## WHAT THIS TASK INVOLVES
Every line with the string "comes" should be copied from the data.

____ INPUT DATA

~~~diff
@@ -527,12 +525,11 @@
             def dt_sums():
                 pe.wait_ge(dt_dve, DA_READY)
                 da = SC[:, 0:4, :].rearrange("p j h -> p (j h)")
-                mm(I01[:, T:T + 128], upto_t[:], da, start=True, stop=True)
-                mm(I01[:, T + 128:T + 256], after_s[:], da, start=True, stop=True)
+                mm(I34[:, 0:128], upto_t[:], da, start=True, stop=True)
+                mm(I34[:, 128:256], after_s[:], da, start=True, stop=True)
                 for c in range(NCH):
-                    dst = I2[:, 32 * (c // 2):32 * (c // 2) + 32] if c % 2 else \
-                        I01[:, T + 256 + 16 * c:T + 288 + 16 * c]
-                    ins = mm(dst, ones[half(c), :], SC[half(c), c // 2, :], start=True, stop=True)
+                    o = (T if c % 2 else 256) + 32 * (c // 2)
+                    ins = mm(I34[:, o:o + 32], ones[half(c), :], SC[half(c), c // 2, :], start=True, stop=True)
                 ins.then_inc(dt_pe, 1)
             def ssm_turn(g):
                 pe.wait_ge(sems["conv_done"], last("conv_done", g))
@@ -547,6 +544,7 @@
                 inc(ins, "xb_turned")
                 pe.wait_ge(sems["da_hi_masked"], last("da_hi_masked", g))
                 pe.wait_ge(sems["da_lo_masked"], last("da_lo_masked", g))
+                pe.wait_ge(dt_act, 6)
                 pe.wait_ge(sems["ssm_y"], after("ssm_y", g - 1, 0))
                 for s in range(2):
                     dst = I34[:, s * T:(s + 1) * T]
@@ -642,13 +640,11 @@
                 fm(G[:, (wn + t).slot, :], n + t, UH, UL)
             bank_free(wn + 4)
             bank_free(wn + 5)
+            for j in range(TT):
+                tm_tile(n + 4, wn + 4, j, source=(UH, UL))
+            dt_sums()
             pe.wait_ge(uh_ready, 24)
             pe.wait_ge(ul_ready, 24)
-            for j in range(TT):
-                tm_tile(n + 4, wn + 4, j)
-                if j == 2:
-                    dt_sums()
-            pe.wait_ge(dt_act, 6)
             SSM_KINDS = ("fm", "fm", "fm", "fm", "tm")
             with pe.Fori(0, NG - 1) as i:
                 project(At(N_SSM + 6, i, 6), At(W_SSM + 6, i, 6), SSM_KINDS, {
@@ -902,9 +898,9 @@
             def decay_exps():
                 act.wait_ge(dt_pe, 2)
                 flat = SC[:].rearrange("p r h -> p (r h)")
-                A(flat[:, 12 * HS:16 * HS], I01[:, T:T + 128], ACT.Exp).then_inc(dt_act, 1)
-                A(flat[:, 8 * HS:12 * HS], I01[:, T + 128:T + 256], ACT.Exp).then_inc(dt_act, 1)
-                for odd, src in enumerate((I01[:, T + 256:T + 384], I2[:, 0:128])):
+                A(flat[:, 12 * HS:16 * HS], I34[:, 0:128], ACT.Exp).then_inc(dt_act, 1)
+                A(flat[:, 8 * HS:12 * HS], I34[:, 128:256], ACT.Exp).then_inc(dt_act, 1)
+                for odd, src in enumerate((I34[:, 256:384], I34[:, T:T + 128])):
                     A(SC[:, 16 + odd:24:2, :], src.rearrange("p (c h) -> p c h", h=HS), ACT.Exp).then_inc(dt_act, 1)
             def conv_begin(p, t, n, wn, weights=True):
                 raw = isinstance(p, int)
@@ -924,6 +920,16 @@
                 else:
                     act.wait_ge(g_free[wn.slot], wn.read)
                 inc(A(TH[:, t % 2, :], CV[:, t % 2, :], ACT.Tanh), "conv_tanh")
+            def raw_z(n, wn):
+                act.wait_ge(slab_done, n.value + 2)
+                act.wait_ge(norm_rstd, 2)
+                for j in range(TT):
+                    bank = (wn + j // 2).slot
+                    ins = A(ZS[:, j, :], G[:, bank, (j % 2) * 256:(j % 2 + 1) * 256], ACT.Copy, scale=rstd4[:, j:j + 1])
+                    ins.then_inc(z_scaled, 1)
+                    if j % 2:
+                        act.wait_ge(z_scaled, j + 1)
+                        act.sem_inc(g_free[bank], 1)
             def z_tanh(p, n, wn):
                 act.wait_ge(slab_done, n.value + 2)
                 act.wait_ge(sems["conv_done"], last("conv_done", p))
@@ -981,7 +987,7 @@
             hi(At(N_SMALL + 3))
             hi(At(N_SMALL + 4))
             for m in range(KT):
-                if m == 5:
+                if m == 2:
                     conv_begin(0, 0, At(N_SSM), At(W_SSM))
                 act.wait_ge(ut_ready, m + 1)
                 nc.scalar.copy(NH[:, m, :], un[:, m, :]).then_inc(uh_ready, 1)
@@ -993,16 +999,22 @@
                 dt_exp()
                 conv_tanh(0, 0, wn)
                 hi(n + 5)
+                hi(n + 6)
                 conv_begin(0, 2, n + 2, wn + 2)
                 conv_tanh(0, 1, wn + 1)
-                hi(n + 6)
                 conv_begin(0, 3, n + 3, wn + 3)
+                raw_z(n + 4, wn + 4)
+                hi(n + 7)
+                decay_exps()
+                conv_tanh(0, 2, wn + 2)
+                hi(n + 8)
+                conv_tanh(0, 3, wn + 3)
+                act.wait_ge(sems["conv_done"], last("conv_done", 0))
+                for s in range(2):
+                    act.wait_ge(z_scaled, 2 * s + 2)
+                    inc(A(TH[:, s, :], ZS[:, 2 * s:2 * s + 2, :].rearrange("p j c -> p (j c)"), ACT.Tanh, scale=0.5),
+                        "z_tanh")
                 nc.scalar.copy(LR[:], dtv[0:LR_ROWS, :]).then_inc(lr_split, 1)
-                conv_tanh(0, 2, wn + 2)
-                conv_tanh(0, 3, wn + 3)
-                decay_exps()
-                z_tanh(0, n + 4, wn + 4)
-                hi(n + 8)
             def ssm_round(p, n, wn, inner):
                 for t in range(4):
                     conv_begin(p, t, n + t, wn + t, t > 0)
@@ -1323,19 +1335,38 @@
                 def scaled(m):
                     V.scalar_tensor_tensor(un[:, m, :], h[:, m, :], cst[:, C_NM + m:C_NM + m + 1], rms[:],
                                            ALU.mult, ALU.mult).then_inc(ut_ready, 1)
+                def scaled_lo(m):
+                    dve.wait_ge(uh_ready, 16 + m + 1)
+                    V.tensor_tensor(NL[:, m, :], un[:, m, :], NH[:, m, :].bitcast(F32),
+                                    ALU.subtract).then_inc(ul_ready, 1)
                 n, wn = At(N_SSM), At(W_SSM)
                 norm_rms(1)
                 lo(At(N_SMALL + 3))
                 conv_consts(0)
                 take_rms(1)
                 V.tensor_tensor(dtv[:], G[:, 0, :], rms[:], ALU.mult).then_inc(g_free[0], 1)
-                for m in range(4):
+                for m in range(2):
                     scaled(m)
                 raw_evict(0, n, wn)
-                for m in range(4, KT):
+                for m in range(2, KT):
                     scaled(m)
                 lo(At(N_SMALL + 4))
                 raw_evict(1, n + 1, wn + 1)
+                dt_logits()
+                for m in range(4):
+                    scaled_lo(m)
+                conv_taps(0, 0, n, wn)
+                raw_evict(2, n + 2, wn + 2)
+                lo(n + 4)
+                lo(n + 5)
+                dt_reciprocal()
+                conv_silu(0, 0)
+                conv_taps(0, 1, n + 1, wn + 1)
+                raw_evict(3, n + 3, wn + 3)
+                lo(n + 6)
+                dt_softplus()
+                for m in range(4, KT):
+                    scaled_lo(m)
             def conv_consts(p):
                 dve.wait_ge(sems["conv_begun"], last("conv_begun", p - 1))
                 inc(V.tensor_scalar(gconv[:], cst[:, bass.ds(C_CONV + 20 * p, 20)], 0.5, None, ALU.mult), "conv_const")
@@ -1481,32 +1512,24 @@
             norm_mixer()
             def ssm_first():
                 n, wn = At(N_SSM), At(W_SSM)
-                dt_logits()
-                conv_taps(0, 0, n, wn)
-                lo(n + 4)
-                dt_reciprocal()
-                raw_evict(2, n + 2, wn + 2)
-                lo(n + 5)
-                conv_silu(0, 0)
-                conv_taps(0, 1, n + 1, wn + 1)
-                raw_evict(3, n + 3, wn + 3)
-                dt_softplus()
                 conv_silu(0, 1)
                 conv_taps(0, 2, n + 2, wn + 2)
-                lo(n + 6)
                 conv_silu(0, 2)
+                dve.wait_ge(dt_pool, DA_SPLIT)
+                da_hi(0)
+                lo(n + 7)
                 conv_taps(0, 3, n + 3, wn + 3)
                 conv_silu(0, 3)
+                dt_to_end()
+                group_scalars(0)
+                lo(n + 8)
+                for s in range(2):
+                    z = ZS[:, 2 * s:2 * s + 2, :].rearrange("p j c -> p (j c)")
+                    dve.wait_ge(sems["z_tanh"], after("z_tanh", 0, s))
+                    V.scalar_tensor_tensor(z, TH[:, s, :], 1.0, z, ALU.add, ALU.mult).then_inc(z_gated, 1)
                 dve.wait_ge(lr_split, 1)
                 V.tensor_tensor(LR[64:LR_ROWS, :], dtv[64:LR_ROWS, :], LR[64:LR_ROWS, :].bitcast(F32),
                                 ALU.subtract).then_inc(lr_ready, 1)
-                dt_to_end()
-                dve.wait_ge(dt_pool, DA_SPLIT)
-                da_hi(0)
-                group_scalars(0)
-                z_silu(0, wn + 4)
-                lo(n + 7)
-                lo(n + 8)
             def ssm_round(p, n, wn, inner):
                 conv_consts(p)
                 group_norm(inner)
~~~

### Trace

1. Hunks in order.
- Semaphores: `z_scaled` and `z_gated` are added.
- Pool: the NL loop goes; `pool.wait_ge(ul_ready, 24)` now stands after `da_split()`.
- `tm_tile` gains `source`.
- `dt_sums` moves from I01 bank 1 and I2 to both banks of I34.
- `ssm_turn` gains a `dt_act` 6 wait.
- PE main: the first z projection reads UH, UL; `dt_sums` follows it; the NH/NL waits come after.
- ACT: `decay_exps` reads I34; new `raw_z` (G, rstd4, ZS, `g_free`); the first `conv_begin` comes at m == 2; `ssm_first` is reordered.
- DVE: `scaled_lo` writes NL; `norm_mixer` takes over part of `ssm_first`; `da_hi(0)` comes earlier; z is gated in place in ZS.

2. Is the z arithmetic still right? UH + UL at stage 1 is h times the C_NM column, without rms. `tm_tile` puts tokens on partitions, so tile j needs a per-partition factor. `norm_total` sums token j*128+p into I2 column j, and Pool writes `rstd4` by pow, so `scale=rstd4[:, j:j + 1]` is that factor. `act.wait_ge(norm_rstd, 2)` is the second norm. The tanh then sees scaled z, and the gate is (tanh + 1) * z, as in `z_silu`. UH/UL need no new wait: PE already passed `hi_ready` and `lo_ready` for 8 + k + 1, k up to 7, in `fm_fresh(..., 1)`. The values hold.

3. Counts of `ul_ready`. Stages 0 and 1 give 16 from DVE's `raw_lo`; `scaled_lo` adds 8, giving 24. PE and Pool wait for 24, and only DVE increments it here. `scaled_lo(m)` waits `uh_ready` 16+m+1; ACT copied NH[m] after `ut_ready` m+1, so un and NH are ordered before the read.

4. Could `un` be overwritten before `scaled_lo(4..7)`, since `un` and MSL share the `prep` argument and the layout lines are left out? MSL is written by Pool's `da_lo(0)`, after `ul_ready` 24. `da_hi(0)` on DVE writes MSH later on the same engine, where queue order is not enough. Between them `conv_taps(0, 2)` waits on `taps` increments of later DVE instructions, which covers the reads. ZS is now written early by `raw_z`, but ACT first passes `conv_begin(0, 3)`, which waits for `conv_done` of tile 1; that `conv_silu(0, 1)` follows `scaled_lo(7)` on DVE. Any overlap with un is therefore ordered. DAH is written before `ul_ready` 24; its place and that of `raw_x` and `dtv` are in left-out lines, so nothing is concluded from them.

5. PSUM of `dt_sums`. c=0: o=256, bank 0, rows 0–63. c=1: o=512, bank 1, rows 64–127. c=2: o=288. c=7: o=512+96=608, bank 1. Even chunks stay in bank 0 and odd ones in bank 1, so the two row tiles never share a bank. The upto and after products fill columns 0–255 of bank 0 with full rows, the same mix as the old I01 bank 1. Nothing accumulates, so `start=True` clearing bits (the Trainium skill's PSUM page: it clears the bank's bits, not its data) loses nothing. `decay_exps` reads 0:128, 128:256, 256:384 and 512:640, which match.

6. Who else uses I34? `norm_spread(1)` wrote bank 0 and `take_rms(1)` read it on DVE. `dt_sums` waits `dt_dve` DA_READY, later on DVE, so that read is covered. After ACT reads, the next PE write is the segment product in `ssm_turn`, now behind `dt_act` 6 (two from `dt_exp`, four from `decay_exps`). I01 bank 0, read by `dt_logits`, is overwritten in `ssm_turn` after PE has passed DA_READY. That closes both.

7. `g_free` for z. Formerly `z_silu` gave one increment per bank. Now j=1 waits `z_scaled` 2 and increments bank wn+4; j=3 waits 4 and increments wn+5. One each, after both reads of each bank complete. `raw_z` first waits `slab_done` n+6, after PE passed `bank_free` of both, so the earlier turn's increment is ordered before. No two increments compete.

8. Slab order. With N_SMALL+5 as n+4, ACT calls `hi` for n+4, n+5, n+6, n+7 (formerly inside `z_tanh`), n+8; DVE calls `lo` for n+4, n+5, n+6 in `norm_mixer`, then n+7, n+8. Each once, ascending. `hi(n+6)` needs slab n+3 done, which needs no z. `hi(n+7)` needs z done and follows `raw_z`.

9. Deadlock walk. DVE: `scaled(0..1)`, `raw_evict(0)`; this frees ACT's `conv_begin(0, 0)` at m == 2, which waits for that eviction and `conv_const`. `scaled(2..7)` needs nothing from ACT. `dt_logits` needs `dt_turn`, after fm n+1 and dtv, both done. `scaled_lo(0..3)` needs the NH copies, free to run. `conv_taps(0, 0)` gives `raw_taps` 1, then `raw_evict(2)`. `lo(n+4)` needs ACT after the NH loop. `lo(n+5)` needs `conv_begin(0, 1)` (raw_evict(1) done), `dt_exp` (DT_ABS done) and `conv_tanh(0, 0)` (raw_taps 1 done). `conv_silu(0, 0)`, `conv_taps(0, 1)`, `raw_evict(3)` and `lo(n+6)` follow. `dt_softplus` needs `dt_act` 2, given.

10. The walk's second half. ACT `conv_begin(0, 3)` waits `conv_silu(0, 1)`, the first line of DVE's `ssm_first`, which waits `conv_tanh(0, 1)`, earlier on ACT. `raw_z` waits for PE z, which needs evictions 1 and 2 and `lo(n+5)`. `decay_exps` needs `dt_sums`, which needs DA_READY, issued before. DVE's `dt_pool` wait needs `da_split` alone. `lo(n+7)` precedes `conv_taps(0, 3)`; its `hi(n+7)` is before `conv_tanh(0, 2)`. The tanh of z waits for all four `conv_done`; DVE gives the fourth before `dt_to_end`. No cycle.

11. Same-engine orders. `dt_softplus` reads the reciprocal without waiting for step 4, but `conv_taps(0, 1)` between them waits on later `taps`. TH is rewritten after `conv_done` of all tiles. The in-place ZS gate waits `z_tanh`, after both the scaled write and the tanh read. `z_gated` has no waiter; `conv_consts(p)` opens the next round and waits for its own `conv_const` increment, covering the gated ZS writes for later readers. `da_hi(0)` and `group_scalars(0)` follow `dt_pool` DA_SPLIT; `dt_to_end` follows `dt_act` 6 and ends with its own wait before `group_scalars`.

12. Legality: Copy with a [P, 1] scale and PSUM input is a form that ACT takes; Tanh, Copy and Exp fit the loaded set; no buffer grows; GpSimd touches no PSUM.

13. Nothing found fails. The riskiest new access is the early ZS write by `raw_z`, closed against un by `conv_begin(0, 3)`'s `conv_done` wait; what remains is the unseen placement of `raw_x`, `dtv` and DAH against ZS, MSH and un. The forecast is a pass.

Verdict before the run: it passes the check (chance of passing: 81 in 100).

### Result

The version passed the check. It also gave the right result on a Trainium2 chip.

________

## SOLUTION TO THIS PROBLEM
- ACT: `decay_exps` reads I34; new `raw_z` (G, rstd4, ZS, `g_free`); the first `conv_begin` comes at m == 2; `ssm_first` is reordered.
- DVE: `scaled_lo` writes NL; `norm_mixer` takes over part of `ssm_first`; `da_hi(0)` comes earlier; z is gated in place in ZS.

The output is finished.